▶ **TASK DESCRIPTION**
Identical copies of all the records below are needed.

▶ **SUPPLIED INFORMATION**
BEGIN

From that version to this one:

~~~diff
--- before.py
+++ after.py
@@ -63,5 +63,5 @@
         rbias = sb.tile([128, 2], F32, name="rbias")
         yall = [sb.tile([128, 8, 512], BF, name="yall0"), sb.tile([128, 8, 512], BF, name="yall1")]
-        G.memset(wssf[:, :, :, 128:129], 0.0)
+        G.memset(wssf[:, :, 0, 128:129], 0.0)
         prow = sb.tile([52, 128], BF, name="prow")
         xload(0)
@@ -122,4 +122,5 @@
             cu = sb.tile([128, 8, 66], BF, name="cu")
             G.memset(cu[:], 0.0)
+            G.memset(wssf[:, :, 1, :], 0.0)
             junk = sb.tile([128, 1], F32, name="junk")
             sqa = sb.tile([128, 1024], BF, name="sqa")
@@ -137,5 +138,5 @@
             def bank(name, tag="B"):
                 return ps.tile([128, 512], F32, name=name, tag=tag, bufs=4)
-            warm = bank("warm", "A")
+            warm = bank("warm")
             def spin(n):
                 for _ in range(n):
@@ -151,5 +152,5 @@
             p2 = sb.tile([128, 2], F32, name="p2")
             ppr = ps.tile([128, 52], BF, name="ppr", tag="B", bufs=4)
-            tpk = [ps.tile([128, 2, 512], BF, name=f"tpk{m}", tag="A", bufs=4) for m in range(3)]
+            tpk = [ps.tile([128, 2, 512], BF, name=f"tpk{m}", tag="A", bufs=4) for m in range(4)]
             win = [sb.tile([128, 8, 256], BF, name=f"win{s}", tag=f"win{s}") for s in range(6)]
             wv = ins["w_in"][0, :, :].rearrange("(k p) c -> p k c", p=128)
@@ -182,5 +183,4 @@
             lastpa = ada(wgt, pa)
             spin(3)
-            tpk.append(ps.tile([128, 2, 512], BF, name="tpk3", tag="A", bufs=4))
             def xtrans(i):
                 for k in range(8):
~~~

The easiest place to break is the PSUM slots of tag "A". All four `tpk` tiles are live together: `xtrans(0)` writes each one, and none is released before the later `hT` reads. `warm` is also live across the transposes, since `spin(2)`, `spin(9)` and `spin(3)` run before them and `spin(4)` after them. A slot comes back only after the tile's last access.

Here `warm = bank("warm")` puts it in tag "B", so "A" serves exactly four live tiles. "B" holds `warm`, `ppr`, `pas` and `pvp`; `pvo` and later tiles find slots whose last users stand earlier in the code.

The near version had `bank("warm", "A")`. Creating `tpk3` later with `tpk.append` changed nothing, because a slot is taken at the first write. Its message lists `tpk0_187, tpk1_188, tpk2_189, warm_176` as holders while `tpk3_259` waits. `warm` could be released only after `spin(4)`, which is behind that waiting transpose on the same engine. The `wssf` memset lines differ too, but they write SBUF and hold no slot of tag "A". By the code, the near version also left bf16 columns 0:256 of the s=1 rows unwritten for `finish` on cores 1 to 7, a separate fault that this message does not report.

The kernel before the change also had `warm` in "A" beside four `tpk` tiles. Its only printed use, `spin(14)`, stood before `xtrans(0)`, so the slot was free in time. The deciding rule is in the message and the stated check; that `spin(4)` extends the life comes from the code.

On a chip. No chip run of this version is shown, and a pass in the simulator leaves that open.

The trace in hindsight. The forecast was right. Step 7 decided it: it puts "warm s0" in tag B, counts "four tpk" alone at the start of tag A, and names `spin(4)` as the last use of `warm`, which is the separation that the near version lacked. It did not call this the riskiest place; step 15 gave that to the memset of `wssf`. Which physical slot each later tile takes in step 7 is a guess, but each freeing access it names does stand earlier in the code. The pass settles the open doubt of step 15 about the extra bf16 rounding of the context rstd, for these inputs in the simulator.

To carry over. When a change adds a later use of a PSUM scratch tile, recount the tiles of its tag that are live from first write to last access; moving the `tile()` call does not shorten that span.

END

▶ **WRITTEN SOLUTION**
From that version to this one:

~~~diff
--- before.py
+++ after.py
@@ -63,5 +63,5 @@
         rbias = sb.tile([128, 2], F32, name="rbias")
         yall = [sb.tile([128, 8, 512], BF, name="yall0"), sb.tile([128, 8, 512], BF, name="yall1")]
-        G.memset(wssf[:, :, :, 128:129], 0.0)
+        G.memset(wssf[:, :, 0, 128:129], 0.0)
         prow = sb.tile([52, 128], BF, name="prow")
         xload(0)
@@ -122,4 +122,5 @@
             cu = sb.tile([128, 8, 66], BF, name="cu")
             G.memset(cu[:], 0.0)
+            G.memset(wssf[:, :, 1, :], 0.0)
             junk = sb.tile([128, 1], F32, name="junk")
             sqa = sb.tile([128, 1024], BF, name="sqa")
@@ -137,5 +138,5 @@
             def bank(name, tag="B"):
                 return ps.tile([128, 512], F32, name=name, tag=tag, bufs=4)
-            warm = bank("warm", "A")
+            warm = bank("warm")
             def spin(n):
                 for _ in range(n):
@@ -151,5 +152,5 @@
             p2 = sb.tile([128, 2], F32, name="p2")
             ppr = ps.tile([128, 52], BF, name="ppr", tag="B", bufs=4)
-            tpk = [ps.tile([128, 2, 512], BF, name=f"tpk{m}", tag="A", bufs=4) for m in range(3)]
+            tpk = [ps.tile([128, 2, 512], BF, name=f"tpk{m}", tag="A", bufs=4) for m in range(4)]
             win = [sb.tile([128, 8, 256], BF, name=f"win{s}", tag=f"win{s}") for s in range(6)]
             wv = ins["w_in"][0, :, :].rearrange("(k p) c -> p k c", p=128)
@@ -182,5 +183,4 @@
             lastpa = ada(wgt, pa)
             spin(3)
-            tpk.append(ps.tile([128, 2, 512], BF, name="tpk3", tag="A", bufs=4))
             def xtrans(i):
                 for k in range(8):
~~~

The easiest place to break is the PSUM slots of tag "A". All four `tpk` tiles are live together: `xtrans(0)` writes each one, and none is released before the later `hT` reads. `warm` is also live across the transposes, since `spin(2)`, `spin(9)` and `spin(3)` run before them and `spin(4)` after them. A slot comes back only after the tile's last access.

Here `warm = bank("warm")` puts it in tag "B", so "A" serves exactly four live tiles. "B" holds `warm`, `ppr`, `pas` and `pvp`; `pvo` and later tiles find slots whose last users stand earlier in the code.

The near version had `bank("warm", "A")`. Creating `tpk3` later with `tpk.append` changed nothing, because a slot is taken at the first write. Its message lists `tpk0_187, tpk1_188, tpk2_189, warm_176` as holders while `tpk3_259` waits. `warm` could be released only after `spin(4)`, which is behind that waiting transpose on the same engine. The `wssf` memset lines differ too, but they write SBUF and hold no slot of tag "A". By the code, the near version also left bf16 columns 0:256 of the s=1 rows unwritten for `finish` on cores 1 to 7, a separate fault that this message does not report.

The kernel before the change also had `warm` in "A" beside four `tpk` tiles. Its only printed use, `spin(14)`, stood before `xtrans(0)`, so the slot was free in time. The deciding rule is in the message and the stated check; that `spin(4)` extends the life comes from the code.

On a chip. No chip run of this version is shown, and a pass in the simulator leaves that open.

The trace in hindsight. The forecast was right. Step 7 decided it: it puts "warm s0" in tag B, counts "four tpk" alone at the start of tag A, and names `spin(4)` as the last use of `warm`, which is the separation that the near version lacked. It did not call this the riskiest place; step 15 gave that to the memset of `wssf`. Which physical slot each later tile takes in step 7 is a guess, but each freeing access it names does stand earlier in the code. The pass settles the open doubt of step 15 about the extra bf16 rounding of the context rstd, for these inputs in the simulator.

To carry over. When a change adds a later use of a PSUM scratch tile, recount the tiles of its tag that are live from first write to last access; moving the `tile()` call does not shorten that span.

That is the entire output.